**EXERCISE DESCRIPTION**
Return the lines below that contain "second".

DATA SECTION START

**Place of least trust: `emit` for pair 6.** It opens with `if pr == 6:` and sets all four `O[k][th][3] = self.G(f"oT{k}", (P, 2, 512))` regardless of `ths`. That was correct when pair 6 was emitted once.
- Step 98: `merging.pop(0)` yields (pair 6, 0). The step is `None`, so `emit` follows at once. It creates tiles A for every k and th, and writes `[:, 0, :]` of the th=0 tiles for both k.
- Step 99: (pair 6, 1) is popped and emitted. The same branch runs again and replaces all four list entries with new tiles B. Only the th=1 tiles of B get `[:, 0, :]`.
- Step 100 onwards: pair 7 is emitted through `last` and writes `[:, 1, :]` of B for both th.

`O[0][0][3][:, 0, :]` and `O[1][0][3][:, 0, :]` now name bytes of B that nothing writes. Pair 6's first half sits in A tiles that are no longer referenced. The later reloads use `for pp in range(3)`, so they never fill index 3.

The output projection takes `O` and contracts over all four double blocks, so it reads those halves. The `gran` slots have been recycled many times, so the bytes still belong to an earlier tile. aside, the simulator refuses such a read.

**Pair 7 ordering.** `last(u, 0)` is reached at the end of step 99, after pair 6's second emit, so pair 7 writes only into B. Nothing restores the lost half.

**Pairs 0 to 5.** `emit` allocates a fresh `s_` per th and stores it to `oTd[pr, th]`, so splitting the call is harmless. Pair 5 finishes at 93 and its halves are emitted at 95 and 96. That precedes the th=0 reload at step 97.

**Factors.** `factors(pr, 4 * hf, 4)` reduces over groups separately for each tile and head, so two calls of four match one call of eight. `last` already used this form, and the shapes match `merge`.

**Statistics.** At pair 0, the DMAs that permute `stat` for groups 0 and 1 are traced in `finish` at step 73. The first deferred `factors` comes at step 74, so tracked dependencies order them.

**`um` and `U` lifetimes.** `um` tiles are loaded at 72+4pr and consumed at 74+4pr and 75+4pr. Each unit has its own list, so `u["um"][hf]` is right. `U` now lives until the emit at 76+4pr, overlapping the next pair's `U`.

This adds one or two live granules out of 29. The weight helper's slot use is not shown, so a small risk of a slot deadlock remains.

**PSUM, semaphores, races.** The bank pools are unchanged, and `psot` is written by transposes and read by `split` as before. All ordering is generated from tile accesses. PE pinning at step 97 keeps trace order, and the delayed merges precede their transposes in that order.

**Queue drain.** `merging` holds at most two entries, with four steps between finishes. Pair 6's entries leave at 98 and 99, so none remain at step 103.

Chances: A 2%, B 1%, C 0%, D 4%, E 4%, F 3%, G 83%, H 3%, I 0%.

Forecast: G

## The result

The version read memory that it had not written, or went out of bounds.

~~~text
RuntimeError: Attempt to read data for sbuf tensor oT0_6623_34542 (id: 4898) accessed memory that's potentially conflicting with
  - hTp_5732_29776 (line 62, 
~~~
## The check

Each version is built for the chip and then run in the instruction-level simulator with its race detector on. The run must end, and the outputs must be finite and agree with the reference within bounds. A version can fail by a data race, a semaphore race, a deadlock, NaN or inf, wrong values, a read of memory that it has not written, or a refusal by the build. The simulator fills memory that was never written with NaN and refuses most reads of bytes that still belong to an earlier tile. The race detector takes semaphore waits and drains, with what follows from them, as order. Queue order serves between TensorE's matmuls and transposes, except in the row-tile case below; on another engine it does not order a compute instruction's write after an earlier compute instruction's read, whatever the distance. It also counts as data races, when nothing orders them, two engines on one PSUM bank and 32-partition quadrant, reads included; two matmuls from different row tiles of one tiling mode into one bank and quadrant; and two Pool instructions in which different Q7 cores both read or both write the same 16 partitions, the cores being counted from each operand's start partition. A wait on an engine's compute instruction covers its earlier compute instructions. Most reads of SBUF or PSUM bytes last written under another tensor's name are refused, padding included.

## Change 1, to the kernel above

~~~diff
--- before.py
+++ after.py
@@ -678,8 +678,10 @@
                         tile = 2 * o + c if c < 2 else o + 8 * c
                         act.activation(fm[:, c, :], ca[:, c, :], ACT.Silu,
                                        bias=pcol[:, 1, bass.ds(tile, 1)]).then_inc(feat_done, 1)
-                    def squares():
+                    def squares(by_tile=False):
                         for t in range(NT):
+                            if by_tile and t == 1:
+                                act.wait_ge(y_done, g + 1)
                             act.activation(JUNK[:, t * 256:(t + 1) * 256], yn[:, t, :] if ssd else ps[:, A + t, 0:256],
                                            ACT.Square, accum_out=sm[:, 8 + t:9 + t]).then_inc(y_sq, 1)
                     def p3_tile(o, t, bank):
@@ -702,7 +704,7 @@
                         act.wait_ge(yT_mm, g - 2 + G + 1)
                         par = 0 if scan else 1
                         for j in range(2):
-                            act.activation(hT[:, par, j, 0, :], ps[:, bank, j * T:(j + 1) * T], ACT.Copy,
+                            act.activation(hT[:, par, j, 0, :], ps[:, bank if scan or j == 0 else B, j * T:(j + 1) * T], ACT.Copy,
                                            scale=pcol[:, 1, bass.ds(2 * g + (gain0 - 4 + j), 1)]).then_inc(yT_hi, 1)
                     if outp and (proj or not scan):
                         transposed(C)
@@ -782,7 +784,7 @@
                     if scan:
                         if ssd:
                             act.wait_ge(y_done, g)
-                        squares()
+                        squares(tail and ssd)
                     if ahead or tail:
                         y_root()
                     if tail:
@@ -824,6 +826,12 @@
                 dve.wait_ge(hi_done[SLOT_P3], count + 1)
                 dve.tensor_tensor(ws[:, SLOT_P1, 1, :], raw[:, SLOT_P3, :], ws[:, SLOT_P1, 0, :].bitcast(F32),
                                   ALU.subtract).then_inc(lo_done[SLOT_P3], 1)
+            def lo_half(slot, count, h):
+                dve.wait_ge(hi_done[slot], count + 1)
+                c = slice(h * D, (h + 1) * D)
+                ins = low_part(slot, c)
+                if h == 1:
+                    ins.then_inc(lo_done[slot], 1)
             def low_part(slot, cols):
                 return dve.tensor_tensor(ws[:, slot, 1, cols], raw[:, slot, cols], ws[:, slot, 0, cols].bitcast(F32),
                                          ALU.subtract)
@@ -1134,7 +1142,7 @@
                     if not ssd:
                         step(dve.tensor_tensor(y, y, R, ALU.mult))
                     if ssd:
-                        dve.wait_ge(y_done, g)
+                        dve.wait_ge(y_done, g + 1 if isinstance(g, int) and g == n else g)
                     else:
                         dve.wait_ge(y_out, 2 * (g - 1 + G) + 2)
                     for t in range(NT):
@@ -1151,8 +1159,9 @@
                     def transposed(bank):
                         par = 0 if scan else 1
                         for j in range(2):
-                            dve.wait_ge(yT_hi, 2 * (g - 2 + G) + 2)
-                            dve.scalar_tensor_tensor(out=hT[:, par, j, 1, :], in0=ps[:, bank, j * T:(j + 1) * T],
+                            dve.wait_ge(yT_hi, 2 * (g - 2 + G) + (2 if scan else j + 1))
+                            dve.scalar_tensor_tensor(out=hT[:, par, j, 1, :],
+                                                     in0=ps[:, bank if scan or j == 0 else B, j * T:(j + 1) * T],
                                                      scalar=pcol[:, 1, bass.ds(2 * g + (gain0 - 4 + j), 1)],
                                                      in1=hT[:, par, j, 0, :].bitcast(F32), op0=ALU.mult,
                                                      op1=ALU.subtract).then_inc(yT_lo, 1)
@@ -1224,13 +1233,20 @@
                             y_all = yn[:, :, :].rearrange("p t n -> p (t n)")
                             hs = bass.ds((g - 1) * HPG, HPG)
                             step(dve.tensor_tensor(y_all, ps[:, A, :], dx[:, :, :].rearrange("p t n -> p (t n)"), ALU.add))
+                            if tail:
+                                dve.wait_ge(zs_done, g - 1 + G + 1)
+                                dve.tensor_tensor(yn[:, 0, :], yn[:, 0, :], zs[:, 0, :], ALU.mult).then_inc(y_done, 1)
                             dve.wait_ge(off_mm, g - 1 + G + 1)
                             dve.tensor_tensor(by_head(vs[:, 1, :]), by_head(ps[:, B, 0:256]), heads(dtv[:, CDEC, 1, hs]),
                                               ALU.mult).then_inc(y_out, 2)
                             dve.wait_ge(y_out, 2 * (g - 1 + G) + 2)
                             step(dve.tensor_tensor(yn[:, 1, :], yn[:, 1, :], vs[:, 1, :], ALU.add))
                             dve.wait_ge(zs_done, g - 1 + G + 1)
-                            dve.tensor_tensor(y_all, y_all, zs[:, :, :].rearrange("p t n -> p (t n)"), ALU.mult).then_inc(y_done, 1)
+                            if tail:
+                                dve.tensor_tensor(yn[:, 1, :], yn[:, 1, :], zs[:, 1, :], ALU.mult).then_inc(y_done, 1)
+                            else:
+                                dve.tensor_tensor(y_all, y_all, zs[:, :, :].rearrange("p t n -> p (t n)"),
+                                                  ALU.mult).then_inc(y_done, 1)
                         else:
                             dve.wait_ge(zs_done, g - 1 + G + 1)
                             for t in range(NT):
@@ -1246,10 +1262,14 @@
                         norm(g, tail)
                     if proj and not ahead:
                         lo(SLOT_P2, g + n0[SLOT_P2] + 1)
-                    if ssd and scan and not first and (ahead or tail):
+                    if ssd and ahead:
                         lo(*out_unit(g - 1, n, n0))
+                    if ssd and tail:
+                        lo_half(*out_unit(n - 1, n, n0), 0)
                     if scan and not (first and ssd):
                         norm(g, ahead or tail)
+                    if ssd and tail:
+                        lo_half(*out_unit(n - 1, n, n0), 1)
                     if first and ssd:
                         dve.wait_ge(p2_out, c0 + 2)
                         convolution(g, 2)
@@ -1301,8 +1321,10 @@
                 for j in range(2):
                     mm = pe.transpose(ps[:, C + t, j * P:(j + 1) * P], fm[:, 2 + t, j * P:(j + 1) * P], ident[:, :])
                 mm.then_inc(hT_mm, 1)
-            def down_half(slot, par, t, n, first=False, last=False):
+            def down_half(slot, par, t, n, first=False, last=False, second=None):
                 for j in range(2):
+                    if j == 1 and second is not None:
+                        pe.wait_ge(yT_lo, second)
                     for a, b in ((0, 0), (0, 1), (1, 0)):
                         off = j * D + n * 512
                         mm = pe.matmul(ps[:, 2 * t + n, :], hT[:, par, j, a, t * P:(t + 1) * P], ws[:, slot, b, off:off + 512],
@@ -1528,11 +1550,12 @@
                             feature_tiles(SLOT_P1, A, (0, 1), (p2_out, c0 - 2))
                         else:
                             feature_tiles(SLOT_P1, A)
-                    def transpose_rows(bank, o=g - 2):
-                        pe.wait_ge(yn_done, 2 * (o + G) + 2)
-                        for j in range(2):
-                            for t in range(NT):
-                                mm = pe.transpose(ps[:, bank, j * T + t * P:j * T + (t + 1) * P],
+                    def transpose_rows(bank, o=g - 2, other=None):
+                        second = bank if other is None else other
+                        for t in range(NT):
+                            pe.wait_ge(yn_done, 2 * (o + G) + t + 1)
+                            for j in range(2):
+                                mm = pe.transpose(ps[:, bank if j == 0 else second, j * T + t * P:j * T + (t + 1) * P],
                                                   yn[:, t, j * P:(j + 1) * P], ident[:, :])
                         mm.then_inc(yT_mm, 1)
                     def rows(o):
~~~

DATA SECTION END

**SOLUTION FOR THIS PROBLEM**
**Pair 7 ordering.** `last(u, 0)` is reached at the end of step 99, after pair 6's second emit, so pair 7 writes only into B. Nothing restores the lost half.
+            def down_half(slot, par, t, n, first=False, last=False, second=None):
+                    if j == 1 and second is not None:
+                        pe.wait_ge(yT_lo, second)
+                        second = bank if other is None else other
+                                mm = pe.transpose(ps[:, bank if j == 0 else second, j * T + t * P:j * T + (t + 1) * P],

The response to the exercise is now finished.